--- START ---

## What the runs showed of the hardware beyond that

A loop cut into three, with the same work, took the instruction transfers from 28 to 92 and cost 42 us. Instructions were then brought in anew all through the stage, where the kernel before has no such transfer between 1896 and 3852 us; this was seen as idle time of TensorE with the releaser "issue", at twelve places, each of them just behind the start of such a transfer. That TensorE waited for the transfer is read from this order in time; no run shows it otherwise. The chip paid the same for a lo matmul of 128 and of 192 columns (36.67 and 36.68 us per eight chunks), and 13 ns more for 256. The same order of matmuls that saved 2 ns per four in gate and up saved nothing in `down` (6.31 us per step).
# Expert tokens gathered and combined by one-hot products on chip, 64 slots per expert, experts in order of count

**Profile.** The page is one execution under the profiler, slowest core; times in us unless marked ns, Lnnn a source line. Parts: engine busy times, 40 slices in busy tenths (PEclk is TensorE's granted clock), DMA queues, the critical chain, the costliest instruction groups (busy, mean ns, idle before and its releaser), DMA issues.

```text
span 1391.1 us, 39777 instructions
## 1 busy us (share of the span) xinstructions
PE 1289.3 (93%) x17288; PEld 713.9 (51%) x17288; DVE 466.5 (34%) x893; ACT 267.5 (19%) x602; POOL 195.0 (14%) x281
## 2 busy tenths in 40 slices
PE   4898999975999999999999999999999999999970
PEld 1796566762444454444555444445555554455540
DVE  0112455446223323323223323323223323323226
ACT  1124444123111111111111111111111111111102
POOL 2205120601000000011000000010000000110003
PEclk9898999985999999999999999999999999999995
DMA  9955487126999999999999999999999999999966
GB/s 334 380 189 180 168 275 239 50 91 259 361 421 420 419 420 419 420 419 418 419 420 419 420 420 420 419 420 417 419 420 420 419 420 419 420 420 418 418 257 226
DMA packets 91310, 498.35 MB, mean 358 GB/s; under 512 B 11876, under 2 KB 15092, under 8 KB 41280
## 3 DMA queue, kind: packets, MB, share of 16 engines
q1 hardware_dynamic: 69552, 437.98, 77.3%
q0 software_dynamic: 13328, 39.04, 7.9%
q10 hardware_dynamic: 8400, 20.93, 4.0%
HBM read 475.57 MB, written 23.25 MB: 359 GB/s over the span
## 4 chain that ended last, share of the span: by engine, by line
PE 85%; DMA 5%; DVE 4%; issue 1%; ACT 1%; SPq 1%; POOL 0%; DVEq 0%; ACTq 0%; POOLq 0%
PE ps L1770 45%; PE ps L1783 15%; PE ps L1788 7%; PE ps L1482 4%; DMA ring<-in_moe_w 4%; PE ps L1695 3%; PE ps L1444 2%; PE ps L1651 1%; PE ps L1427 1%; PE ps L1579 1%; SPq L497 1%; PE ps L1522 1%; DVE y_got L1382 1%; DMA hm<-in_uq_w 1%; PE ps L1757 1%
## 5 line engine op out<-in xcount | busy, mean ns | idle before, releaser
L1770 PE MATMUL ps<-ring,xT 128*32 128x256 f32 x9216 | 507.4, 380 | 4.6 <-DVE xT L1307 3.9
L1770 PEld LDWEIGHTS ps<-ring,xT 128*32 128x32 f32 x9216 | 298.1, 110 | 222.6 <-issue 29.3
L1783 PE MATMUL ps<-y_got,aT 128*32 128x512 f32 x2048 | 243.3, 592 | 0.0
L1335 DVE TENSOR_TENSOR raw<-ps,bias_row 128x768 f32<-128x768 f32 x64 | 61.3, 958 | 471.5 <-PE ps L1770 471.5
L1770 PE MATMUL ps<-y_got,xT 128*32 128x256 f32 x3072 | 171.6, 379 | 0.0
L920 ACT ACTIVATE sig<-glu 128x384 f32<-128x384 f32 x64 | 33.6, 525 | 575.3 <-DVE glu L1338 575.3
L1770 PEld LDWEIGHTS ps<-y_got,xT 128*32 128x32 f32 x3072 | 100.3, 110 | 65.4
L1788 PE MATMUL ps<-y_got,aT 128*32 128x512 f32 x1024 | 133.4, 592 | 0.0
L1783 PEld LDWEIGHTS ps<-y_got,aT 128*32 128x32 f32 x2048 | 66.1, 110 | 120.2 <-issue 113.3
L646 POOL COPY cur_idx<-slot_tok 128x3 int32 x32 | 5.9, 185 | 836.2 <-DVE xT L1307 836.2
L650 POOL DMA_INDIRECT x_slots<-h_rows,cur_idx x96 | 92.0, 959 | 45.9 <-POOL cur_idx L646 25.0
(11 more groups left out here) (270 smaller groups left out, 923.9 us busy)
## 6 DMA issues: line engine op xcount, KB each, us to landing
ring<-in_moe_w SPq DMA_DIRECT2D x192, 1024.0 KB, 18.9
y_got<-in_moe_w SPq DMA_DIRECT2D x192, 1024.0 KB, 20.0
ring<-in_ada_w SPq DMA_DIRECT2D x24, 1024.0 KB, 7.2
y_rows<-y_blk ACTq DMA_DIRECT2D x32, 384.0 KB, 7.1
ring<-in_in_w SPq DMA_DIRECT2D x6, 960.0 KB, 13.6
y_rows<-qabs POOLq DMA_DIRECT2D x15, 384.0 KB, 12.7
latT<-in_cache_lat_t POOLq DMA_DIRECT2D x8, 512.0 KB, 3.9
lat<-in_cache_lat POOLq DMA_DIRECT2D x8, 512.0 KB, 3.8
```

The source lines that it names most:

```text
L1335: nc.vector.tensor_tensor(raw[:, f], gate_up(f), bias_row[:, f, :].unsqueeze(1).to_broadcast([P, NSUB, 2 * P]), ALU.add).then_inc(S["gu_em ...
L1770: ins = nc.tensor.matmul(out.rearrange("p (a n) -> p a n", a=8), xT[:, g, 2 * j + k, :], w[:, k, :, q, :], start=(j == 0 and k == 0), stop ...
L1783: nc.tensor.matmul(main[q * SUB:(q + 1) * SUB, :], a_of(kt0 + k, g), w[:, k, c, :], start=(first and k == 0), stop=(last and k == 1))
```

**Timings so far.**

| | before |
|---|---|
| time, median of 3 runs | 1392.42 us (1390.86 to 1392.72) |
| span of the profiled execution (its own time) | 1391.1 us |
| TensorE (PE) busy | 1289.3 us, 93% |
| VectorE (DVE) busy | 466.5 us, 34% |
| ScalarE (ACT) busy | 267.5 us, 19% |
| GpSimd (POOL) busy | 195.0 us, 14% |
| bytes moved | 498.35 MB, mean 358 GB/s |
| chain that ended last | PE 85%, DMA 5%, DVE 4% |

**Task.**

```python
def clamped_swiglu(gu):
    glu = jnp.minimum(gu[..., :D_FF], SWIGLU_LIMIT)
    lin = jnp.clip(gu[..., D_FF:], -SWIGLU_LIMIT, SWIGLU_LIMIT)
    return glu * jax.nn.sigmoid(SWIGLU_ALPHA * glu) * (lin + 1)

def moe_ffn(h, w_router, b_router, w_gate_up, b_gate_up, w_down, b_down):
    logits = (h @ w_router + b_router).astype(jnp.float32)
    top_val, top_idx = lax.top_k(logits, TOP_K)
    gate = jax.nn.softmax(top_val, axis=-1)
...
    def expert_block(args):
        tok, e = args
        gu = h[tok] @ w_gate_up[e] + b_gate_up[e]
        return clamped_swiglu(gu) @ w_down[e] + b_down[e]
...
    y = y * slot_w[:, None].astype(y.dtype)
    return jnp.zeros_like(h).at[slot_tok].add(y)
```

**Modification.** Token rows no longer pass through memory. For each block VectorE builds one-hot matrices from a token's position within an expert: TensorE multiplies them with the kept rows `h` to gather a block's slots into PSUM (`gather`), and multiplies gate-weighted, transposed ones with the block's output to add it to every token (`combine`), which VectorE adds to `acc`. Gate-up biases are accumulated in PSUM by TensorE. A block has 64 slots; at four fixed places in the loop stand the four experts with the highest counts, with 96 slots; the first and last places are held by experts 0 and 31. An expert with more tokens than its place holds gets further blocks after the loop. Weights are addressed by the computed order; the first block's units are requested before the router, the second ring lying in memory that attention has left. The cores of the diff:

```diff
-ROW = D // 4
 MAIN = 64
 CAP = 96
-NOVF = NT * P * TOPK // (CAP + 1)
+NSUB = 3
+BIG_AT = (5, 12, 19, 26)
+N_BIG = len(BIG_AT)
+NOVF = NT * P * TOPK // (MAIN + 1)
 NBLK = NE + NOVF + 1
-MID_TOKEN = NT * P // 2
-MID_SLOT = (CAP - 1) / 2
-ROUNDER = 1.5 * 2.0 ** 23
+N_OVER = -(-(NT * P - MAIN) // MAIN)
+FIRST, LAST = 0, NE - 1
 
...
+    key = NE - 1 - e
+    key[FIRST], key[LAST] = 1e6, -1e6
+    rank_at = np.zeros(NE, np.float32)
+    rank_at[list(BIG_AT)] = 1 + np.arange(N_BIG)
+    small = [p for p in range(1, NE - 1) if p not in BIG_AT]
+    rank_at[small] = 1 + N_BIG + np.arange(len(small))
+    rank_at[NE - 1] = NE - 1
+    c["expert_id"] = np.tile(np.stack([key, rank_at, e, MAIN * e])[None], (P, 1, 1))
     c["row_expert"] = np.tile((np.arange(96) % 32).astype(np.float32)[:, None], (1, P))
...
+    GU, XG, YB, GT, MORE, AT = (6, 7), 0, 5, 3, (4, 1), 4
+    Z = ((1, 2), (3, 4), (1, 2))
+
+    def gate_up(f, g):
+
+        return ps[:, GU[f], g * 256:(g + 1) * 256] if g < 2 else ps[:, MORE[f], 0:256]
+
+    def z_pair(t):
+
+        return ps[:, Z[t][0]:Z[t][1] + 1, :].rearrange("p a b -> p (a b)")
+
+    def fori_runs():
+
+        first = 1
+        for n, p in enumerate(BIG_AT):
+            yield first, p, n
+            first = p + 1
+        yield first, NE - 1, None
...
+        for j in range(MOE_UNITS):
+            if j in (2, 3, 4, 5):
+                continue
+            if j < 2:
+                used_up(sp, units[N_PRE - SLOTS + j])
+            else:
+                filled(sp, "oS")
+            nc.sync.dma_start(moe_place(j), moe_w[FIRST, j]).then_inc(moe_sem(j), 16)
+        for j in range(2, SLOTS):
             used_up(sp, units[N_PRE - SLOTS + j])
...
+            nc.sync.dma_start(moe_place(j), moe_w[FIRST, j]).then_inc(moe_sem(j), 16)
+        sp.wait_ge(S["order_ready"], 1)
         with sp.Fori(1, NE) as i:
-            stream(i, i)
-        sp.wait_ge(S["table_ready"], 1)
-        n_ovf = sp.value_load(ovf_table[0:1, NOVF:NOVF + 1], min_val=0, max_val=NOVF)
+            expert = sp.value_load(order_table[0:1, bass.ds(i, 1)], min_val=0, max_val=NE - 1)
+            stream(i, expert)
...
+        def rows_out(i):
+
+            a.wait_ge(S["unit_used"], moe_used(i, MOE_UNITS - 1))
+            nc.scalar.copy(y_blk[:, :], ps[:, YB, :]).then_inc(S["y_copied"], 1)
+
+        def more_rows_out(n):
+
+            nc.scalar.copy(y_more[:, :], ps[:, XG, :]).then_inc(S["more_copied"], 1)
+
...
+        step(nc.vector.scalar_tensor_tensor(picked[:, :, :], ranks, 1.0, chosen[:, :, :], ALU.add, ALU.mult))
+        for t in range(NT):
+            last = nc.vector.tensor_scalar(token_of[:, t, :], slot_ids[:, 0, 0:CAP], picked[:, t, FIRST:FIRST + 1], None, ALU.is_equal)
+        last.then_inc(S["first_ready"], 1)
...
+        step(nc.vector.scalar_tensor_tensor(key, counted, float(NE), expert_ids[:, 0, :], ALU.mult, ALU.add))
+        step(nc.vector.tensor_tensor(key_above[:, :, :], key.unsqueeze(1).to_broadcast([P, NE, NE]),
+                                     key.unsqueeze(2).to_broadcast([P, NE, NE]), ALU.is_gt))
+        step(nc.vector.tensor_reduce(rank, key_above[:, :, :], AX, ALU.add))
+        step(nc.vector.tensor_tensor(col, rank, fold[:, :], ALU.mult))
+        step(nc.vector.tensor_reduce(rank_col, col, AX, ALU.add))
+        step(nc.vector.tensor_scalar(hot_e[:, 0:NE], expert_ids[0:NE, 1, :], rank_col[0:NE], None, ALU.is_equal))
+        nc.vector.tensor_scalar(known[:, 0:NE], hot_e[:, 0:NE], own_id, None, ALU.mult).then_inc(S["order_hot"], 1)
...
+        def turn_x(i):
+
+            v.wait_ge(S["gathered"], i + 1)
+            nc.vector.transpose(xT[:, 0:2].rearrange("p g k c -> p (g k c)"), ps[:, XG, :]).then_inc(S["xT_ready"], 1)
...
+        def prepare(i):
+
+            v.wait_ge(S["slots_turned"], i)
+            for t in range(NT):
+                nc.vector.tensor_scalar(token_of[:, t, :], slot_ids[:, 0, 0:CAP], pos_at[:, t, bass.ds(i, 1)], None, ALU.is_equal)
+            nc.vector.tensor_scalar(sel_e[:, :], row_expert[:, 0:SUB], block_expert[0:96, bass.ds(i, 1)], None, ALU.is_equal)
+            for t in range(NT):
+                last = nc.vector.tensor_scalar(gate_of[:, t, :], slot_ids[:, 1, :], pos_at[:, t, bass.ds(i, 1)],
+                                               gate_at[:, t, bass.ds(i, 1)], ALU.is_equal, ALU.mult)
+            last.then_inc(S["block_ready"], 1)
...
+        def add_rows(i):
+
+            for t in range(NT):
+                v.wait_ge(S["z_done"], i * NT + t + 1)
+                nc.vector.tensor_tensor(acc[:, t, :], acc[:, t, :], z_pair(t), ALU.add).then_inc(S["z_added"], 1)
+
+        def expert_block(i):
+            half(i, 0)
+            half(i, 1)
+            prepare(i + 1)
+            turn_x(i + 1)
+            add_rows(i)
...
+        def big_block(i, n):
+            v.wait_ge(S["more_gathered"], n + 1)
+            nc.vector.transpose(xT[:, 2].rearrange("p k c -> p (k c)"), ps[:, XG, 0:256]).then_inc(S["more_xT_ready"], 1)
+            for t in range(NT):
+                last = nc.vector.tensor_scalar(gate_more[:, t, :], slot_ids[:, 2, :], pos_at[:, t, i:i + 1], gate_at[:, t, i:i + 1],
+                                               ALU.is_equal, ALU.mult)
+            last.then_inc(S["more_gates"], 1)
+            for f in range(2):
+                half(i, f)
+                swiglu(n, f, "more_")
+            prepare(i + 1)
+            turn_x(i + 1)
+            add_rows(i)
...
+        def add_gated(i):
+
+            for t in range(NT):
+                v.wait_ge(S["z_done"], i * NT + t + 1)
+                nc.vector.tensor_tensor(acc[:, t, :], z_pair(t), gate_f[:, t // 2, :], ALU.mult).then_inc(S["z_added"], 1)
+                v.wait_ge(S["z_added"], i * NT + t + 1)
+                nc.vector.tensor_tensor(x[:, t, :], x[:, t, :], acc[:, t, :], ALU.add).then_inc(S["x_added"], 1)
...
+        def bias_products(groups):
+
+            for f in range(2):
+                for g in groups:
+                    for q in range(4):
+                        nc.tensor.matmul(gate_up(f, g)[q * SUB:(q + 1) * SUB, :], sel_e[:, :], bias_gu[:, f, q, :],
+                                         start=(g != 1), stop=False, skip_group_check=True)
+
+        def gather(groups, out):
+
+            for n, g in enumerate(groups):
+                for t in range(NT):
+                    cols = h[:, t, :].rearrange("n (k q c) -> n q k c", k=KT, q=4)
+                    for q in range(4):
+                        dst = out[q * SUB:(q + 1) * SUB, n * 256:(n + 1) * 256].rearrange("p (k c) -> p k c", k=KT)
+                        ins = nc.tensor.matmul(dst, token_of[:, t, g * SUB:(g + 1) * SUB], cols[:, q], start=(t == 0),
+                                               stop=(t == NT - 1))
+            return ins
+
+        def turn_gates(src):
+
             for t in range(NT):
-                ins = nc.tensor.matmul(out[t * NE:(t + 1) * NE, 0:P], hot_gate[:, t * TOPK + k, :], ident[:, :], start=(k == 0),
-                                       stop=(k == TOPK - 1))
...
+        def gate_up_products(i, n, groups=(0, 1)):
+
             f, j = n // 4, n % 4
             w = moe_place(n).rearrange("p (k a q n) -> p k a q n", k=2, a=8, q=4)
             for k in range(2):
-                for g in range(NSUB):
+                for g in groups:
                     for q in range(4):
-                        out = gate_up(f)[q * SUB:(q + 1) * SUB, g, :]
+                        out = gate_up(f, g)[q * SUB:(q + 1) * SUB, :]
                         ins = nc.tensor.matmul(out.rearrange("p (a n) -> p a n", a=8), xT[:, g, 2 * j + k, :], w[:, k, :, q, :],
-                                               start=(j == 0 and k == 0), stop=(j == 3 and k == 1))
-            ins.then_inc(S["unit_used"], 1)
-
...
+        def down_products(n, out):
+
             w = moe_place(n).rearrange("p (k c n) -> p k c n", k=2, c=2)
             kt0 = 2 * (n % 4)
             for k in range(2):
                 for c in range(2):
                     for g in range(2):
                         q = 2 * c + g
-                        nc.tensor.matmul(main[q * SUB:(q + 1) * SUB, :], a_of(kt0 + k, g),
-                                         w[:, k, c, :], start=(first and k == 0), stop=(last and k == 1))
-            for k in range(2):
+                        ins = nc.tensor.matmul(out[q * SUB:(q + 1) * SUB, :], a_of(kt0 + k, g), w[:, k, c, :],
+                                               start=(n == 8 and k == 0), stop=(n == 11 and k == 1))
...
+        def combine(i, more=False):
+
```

--- END ---

WORK TO BE COMPLETED |
Nothing but a number is expected here: how many lines above include the string "idle".

RESPONSE BELOW |
3